··· Information provided

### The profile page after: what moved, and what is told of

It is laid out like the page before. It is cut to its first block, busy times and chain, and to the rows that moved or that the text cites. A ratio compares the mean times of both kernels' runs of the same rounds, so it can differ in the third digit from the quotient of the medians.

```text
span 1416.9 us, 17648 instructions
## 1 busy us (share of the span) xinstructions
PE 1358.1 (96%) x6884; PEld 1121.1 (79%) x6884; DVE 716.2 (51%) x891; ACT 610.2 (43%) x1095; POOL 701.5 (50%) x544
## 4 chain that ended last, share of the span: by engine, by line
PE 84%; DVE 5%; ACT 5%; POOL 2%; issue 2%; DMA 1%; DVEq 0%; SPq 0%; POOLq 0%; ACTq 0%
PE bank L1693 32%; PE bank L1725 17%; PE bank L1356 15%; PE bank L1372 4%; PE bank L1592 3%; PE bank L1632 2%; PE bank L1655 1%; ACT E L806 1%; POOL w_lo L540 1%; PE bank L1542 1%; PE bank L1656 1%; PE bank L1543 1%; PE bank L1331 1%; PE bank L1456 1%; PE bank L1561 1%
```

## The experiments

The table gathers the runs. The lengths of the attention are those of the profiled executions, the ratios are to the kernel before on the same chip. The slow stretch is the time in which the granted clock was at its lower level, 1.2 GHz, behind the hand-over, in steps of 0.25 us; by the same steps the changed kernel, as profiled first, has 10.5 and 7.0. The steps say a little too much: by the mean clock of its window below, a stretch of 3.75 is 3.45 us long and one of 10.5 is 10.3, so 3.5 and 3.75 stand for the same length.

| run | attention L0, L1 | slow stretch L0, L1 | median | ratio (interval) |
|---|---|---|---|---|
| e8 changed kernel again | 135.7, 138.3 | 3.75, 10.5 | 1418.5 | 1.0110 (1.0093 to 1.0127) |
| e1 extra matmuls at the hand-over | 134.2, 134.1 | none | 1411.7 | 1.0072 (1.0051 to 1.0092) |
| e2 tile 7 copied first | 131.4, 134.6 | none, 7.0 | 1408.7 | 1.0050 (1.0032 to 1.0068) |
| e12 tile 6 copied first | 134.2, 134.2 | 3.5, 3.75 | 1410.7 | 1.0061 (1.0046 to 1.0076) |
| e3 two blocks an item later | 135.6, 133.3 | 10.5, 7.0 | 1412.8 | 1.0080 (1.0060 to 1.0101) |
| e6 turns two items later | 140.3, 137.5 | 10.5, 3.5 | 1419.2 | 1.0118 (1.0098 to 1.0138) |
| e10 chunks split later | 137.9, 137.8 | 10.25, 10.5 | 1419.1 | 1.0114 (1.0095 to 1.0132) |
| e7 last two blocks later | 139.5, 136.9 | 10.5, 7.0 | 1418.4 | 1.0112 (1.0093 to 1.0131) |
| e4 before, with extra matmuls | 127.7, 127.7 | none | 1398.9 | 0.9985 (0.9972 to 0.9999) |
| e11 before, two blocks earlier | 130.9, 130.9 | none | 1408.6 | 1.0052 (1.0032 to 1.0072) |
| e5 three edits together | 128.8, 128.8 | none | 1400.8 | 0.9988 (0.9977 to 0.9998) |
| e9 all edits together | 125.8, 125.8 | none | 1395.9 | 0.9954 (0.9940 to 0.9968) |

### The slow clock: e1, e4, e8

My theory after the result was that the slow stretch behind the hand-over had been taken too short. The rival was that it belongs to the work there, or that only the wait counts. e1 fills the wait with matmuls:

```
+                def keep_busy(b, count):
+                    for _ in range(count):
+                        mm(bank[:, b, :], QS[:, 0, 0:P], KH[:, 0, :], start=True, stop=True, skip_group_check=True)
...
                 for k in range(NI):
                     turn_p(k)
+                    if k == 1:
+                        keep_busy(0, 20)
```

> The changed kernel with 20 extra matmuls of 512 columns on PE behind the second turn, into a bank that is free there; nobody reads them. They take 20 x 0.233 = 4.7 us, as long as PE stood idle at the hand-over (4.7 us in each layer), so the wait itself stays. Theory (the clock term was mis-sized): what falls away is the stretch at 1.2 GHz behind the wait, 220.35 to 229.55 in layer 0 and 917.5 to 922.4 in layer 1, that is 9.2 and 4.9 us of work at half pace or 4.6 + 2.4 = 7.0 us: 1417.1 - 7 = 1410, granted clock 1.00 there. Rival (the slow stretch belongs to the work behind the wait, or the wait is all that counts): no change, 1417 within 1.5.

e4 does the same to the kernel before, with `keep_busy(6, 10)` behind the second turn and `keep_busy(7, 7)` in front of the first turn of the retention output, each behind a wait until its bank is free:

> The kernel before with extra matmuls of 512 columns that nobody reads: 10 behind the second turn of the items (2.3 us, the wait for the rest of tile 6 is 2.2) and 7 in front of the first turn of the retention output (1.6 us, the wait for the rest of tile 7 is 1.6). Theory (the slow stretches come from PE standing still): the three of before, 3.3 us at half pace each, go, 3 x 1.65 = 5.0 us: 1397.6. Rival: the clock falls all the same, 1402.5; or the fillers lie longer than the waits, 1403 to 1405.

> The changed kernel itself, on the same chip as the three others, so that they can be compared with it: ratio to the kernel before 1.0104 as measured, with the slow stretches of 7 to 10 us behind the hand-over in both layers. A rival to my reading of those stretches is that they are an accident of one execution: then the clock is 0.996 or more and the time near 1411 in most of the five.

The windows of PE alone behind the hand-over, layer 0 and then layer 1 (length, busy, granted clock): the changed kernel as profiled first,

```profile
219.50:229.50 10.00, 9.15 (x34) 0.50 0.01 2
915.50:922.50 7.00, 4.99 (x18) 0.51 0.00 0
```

······
··· Information provided

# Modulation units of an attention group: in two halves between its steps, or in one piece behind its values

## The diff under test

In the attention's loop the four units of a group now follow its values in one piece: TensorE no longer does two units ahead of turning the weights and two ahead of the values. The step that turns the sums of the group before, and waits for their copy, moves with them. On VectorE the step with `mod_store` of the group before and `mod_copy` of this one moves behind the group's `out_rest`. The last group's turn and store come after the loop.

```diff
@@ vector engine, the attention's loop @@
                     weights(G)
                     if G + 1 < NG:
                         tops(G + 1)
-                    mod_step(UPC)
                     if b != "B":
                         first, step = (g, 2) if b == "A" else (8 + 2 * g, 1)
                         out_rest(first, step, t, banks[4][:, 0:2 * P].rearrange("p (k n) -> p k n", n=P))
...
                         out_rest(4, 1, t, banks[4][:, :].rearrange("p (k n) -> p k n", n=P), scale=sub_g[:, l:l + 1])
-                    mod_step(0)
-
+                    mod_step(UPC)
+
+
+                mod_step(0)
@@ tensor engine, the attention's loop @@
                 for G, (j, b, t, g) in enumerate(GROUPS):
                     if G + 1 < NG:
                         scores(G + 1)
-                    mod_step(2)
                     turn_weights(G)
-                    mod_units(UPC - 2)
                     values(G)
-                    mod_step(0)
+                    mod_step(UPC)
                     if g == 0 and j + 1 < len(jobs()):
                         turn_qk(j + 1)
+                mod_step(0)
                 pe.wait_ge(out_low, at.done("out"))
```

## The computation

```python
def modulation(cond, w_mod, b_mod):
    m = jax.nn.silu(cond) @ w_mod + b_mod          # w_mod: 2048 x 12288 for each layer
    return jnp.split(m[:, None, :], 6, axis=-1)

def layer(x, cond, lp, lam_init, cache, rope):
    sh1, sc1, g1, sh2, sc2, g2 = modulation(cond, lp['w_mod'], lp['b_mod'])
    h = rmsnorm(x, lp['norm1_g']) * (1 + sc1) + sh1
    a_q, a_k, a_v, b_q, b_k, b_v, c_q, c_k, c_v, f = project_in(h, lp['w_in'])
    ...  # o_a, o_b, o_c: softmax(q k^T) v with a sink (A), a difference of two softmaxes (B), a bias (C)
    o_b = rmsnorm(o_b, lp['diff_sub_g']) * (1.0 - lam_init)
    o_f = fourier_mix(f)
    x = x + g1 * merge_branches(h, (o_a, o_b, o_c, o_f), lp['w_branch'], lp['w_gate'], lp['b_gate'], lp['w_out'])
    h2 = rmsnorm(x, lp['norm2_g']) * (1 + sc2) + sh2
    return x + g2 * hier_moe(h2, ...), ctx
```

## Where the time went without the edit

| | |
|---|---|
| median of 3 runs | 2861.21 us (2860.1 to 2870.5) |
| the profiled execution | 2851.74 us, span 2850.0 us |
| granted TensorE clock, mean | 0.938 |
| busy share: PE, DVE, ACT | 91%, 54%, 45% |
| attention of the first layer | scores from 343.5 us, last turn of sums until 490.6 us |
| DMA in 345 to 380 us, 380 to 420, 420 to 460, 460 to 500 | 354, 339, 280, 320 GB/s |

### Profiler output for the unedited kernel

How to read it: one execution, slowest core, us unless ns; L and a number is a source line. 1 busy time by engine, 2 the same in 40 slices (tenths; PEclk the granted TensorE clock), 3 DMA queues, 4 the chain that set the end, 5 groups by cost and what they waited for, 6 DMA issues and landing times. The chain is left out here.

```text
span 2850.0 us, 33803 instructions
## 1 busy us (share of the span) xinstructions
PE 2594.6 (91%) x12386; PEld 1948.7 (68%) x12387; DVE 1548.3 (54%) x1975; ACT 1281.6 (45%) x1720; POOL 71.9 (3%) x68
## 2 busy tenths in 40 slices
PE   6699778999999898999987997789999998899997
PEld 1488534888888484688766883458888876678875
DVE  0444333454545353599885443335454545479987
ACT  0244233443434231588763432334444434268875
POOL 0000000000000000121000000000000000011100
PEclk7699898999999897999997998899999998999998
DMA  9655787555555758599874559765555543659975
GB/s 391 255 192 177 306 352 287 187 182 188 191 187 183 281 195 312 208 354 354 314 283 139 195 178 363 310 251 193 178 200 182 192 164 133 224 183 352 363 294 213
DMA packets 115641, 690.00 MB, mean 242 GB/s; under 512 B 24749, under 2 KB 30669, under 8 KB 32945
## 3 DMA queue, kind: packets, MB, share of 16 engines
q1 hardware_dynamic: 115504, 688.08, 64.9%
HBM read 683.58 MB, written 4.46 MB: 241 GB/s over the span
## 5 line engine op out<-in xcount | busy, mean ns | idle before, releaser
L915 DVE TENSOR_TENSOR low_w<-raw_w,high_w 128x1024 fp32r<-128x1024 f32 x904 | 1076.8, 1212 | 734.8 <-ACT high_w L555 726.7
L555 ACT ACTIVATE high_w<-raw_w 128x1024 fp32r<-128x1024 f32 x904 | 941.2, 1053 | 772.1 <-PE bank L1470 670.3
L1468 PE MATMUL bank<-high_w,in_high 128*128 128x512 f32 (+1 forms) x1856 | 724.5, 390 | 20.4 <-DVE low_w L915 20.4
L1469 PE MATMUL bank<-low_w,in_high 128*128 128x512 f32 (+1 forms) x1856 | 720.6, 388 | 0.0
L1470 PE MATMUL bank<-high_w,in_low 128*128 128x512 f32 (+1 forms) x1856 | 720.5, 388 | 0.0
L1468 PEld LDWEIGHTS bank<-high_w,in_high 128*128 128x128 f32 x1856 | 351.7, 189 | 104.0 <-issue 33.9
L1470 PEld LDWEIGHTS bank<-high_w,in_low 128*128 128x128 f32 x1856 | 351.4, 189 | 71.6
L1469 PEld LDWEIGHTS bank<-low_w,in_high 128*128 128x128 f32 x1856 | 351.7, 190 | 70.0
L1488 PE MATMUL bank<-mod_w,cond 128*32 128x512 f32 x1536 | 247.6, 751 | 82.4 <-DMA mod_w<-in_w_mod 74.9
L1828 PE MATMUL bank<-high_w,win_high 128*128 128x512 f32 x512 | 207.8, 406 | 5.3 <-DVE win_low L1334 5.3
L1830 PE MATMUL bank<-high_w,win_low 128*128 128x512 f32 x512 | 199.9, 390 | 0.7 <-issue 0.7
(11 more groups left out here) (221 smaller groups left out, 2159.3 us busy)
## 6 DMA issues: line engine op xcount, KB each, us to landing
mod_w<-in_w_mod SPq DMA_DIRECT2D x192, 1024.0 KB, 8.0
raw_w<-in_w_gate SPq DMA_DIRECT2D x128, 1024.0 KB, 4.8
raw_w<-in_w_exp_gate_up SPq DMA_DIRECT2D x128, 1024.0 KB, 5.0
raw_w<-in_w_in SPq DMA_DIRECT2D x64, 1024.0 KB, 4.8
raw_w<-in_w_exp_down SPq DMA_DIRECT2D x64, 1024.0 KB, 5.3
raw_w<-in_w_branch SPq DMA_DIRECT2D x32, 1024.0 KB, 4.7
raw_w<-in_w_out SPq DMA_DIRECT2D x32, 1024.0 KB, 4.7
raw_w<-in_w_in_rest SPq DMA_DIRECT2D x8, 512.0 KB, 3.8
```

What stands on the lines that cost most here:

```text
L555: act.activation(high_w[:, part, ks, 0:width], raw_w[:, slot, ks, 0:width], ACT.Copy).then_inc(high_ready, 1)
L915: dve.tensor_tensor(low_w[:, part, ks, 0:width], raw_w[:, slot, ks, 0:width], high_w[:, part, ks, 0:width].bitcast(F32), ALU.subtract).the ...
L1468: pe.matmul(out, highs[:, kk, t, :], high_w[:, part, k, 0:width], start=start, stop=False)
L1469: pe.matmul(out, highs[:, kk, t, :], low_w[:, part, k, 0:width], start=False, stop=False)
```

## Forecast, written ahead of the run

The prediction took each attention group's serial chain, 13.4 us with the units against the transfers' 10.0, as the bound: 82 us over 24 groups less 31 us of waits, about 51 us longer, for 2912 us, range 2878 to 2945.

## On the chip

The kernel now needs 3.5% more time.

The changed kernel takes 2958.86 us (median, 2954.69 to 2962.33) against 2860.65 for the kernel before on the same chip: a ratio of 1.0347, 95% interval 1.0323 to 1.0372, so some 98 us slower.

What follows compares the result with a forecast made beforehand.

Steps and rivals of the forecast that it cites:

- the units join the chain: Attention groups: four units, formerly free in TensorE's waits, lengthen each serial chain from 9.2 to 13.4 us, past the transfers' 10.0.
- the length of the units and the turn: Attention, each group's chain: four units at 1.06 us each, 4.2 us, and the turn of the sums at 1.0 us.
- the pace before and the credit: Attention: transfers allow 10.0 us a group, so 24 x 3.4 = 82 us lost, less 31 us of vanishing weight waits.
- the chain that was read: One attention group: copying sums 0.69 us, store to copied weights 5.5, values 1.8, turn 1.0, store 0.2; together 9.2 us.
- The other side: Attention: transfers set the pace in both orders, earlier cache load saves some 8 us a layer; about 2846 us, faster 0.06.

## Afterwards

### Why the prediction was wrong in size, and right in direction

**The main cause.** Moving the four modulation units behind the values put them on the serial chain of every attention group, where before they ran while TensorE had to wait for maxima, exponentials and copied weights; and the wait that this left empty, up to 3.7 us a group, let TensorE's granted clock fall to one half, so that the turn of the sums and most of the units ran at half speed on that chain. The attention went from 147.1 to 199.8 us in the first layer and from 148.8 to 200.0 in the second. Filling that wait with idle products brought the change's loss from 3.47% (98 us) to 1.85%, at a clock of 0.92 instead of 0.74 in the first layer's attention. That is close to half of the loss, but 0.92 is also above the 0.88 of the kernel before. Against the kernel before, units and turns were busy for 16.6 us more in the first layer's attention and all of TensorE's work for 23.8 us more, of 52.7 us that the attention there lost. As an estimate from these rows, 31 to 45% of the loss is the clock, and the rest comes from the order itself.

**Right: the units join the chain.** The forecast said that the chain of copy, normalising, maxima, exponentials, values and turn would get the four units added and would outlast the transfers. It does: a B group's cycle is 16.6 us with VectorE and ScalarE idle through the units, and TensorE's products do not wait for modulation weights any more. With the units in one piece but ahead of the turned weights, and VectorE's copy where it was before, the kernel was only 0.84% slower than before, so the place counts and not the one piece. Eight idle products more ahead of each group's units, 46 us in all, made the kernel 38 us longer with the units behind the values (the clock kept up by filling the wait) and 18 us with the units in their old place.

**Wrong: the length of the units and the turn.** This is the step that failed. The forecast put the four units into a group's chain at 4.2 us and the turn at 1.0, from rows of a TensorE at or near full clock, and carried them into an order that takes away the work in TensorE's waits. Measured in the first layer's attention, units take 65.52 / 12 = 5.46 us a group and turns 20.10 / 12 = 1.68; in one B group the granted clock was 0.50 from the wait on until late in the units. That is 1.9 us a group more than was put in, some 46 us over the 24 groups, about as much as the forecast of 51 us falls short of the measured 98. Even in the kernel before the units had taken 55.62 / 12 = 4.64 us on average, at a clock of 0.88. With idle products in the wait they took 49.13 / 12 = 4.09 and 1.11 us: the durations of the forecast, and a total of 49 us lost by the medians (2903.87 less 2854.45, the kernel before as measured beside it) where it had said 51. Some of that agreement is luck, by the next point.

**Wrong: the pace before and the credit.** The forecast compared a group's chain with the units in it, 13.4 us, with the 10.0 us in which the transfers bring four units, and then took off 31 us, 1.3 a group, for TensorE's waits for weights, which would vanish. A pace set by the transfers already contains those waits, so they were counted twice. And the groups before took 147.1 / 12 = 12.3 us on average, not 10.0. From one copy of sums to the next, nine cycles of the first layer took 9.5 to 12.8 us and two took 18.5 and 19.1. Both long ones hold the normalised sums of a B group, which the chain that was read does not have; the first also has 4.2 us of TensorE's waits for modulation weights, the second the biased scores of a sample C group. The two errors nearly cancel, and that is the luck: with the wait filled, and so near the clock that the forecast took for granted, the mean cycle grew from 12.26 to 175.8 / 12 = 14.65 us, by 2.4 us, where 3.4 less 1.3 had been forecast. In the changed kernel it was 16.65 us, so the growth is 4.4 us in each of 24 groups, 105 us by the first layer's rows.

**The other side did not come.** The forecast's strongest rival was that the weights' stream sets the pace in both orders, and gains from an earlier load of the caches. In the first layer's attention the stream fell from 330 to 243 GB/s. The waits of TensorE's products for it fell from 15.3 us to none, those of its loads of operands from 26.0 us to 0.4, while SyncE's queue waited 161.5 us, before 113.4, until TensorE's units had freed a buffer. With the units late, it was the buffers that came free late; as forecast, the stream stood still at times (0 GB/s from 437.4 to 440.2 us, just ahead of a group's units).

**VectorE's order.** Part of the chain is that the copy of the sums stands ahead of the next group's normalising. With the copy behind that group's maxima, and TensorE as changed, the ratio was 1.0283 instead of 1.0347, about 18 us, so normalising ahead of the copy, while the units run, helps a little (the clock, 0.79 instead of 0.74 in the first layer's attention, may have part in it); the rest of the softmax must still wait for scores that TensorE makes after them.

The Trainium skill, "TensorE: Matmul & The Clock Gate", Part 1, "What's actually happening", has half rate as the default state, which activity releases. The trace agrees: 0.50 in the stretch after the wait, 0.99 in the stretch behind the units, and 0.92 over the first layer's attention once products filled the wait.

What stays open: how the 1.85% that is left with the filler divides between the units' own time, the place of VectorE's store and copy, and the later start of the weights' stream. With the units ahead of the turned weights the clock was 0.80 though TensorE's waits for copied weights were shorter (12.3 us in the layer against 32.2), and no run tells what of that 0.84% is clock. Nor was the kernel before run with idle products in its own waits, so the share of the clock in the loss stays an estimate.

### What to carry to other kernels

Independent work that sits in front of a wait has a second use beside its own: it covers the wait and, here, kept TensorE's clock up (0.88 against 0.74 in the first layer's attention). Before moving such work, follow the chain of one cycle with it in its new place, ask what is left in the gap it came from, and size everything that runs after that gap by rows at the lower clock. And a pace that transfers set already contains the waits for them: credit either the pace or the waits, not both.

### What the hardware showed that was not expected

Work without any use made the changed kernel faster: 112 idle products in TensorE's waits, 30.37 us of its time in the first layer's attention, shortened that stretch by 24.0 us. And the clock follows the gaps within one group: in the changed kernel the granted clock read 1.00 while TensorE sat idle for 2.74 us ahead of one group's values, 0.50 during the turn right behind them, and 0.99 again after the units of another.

······

**What to produce:** Find all the lines containing "profiled" in the material, then copy them.

**Response to this task:**
The table gathers the runs. The lengths of the attention are those of the profiled executions, the ratios are to the kernel before on the same chip. The slow stretch is the time in which the granted clock was at its lower level, 1.2 GHz, behind the hand-over, in steps of 0.25 us; by the same steps the changed kernel, as profiled first, has 10.5 and 7.0. The steps say a little too much: by the mean clock of its window below, a stretch of 3.75 is 3.45 us long and one of 10.5 is 10.3, so 3.5 and 3.75 stand for the same length.
The windows of PE alone behind the hand-over, layer 0 and then layer 1 (length, busy, granted clock): the changed kernel as profiled first,
| the profiled execution | 2851.74 us, span 2850.0 us |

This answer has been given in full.